Records excerpted from a collection
• • • •

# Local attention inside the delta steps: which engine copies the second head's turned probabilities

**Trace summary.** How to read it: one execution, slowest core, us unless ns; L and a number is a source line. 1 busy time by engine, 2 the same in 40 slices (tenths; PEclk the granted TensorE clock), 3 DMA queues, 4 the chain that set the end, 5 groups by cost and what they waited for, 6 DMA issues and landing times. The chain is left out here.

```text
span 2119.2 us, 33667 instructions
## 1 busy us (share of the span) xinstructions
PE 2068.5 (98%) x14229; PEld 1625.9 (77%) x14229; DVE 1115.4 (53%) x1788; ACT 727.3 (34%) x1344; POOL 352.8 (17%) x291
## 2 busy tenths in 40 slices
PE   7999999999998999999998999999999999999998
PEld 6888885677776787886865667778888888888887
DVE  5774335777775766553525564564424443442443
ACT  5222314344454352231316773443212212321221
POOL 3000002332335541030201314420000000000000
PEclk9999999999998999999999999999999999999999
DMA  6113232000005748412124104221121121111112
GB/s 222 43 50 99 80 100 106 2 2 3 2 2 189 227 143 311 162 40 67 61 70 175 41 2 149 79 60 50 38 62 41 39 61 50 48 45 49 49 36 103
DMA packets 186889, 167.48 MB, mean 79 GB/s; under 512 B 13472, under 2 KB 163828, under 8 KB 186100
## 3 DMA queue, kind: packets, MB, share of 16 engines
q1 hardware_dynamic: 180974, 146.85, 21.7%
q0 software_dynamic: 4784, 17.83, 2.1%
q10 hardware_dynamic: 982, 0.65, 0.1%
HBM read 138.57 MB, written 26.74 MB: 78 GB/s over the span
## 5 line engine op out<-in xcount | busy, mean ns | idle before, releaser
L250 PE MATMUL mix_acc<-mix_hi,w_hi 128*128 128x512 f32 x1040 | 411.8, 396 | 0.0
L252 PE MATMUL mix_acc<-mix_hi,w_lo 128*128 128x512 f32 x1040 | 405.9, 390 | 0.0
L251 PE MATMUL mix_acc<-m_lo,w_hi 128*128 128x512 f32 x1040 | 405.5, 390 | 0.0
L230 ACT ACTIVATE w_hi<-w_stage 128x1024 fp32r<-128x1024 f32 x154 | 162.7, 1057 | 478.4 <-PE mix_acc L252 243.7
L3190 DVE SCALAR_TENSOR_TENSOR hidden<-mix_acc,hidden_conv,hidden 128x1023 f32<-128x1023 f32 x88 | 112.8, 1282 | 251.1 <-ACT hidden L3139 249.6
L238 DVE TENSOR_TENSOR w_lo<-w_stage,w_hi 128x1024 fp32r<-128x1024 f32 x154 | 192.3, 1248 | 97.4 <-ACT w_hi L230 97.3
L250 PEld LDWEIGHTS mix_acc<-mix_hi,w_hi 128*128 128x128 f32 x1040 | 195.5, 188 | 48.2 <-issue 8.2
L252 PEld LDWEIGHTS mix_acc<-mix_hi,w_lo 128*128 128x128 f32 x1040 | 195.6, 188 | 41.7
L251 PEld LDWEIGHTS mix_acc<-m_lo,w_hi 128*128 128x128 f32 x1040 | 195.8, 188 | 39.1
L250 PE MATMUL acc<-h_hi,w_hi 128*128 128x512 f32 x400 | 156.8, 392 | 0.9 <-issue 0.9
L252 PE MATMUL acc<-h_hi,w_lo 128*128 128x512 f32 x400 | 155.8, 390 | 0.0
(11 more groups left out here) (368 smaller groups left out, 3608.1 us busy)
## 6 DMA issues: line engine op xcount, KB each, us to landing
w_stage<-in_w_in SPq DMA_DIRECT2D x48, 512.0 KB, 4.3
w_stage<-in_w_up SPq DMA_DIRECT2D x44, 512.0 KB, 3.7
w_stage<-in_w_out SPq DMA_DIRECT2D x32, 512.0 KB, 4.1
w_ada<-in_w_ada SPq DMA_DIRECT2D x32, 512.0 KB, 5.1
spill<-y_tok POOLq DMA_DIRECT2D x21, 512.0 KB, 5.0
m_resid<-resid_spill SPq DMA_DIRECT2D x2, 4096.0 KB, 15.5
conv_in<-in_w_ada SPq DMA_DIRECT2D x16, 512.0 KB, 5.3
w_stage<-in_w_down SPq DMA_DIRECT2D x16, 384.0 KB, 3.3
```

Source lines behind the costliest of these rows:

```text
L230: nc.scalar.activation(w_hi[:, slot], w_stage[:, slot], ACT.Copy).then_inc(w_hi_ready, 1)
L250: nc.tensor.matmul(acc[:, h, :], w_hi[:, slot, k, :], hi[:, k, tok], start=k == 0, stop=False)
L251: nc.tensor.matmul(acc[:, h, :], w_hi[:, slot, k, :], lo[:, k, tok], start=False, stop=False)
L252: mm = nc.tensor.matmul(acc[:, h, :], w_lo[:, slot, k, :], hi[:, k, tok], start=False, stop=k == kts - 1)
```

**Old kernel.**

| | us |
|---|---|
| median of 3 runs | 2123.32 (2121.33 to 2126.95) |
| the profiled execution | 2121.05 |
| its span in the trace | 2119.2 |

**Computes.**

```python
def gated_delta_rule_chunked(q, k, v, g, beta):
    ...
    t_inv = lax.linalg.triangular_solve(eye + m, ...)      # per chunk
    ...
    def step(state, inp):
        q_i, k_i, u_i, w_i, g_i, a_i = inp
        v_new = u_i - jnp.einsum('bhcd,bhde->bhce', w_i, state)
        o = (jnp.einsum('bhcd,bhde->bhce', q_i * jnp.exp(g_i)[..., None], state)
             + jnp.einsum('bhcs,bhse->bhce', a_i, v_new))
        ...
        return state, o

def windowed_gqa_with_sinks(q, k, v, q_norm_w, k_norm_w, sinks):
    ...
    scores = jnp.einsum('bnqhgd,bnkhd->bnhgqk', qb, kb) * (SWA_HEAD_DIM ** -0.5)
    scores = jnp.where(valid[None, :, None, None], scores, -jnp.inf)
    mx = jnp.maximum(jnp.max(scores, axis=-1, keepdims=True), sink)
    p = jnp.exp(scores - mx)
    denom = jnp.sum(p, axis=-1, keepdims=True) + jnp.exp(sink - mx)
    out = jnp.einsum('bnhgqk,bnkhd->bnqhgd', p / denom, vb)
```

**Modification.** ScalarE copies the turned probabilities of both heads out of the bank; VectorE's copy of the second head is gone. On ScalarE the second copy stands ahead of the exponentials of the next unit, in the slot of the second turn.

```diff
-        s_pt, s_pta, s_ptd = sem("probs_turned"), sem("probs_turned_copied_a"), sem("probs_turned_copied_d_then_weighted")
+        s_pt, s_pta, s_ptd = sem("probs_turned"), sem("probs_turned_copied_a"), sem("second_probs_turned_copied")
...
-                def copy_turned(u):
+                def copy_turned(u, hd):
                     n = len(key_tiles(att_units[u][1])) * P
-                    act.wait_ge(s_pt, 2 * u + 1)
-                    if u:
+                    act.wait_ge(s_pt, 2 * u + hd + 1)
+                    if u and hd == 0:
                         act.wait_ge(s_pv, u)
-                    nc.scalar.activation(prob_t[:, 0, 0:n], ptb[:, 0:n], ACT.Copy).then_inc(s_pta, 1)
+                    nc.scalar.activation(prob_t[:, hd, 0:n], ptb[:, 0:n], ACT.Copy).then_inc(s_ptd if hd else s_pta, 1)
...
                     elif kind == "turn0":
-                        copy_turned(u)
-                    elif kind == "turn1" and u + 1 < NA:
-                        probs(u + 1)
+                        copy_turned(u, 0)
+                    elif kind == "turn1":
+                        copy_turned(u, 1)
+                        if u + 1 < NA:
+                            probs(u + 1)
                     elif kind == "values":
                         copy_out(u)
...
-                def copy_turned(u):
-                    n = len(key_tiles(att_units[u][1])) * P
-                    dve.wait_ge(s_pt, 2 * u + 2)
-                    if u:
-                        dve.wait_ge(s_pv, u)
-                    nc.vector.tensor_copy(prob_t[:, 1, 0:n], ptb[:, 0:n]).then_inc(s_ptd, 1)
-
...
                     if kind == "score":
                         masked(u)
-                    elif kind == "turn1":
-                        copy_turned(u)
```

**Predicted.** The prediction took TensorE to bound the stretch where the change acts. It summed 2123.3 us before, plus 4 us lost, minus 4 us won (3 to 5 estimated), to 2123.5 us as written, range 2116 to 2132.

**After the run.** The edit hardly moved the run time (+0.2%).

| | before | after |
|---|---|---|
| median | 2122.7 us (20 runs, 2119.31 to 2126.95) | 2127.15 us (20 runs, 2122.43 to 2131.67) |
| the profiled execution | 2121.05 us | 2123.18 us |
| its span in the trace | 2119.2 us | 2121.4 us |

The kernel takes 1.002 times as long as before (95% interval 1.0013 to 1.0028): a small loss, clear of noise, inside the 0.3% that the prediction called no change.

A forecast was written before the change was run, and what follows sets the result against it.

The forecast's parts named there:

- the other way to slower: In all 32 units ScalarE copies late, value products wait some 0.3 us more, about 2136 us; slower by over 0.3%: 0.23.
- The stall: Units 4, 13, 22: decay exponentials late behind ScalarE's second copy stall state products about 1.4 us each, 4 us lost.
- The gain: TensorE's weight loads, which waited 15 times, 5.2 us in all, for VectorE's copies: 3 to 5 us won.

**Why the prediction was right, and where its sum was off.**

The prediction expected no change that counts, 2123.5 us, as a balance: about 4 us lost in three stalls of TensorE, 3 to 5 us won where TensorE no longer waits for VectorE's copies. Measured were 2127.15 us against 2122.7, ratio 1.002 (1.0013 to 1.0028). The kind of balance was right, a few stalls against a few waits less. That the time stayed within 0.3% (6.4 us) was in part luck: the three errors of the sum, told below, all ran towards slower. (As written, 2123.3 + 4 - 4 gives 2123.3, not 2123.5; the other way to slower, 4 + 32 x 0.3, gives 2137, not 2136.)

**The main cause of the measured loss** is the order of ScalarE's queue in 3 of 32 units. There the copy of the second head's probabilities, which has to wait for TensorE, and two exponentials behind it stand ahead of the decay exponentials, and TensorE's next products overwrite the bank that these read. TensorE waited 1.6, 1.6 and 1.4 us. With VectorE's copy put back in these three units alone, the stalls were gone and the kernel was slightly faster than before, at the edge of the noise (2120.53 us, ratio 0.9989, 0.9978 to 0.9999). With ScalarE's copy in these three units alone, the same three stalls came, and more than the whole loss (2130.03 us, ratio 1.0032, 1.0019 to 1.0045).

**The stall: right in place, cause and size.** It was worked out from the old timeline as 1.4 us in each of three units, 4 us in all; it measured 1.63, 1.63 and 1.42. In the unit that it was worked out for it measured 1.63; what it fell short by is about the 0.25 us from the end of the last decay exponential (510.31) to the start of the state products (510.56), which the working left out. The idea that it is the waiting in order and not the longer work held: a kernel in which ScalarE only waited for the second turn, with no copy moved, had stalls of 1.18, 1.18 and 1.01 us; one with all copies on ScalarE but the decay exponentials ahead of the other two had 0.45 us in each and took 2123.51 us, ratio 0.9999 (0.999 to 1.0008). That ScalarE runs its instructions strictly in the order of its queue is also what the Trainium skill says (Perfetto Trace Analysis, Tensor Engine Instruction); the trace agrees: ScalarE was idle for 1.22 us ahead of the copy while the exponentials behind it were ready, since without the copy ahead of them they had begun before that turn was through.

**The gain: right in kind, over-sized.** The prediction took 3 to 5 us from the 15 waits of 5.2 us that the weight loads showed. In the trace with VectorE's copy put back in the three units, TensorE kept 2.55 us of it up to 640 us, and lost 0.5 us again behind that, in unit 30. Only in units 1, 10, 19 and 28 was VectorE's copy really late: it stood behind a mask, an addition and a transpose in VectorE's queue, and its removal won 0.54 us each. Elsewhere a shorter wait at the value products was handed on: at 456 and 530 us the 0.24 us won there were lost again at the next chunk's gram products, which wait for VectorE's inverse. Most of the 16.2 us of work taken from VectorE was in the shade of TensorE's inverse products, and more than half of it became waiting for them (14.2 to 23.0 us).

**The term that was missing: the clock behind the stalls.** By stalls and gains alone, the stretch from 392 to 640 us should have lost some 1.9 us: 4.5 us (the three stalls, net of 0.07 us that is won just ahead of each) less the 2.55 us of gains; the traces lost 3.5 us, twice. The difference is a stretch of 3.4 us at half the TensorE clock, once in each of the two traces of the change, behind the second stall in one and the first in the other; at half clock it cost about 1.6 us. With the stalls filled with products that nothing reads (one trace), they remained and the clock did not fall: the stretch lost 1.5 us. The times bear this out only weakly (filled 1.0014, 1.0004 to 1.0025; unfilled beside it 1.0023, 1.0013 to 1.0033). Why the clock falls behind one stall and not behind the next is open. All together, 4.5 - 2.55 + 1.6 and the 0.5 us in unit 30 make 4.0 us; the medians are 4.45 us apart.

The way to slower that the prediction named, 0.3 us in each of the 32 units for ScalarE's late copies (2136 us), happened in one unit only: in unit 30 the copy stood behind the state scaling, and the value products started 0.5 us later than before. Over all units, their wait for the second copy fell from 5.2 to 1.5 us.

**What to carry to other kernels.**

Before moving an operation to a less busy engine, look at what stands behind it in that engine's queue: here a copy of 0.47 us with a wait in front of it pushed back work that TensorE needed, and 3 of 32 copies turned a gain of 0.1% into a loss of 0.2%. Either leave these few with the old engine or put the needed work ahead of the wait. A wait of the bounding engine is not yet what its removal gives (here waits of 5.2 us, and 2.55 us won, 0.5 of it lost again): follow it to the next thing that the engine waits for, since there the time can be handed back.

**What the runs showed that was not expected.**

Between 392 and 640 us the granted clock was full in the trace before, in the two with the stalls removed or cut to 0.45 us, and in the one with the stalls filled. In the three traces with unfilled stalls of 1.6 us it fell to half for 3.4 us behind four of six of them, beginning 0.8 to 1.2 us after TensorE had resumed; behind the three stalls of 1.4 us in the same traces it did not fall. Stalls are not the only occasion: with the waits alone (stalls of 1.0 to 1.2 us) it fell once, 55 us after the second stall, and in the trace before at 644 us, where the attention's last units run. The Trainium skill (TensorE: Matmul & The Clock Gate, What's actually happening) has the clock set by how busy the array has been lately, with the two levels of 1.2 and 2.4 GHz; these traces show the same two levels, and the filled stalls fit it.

• • • •

Problem details: With "expected" as the string to match, show every line of the entries above that has it.

Output of the task:
The prediction expected no change that counts, 2123.5 us, as a balance: about 4 us lost in three stalls of TensorE, 3 to 5 us won where TensorE no longer waits for VectorE's copies. Measured were 2127.15 us against 2122.7, ratio 1.002 (1.0013 to 1.0028). The kind of balance was right, a few stalls against a few waits less. That the time stayed within 0.3% (6.4 us) was in part luck: the three errors of the sum, told below, all ran towards slower. (As written, 2123.3 + 4 - 4 gives 2123.3, not 2123.5; the other way to slower, 4 + 32 x 0.3, gives 2137, not 2136.)
**What the runs showed that was not expected.**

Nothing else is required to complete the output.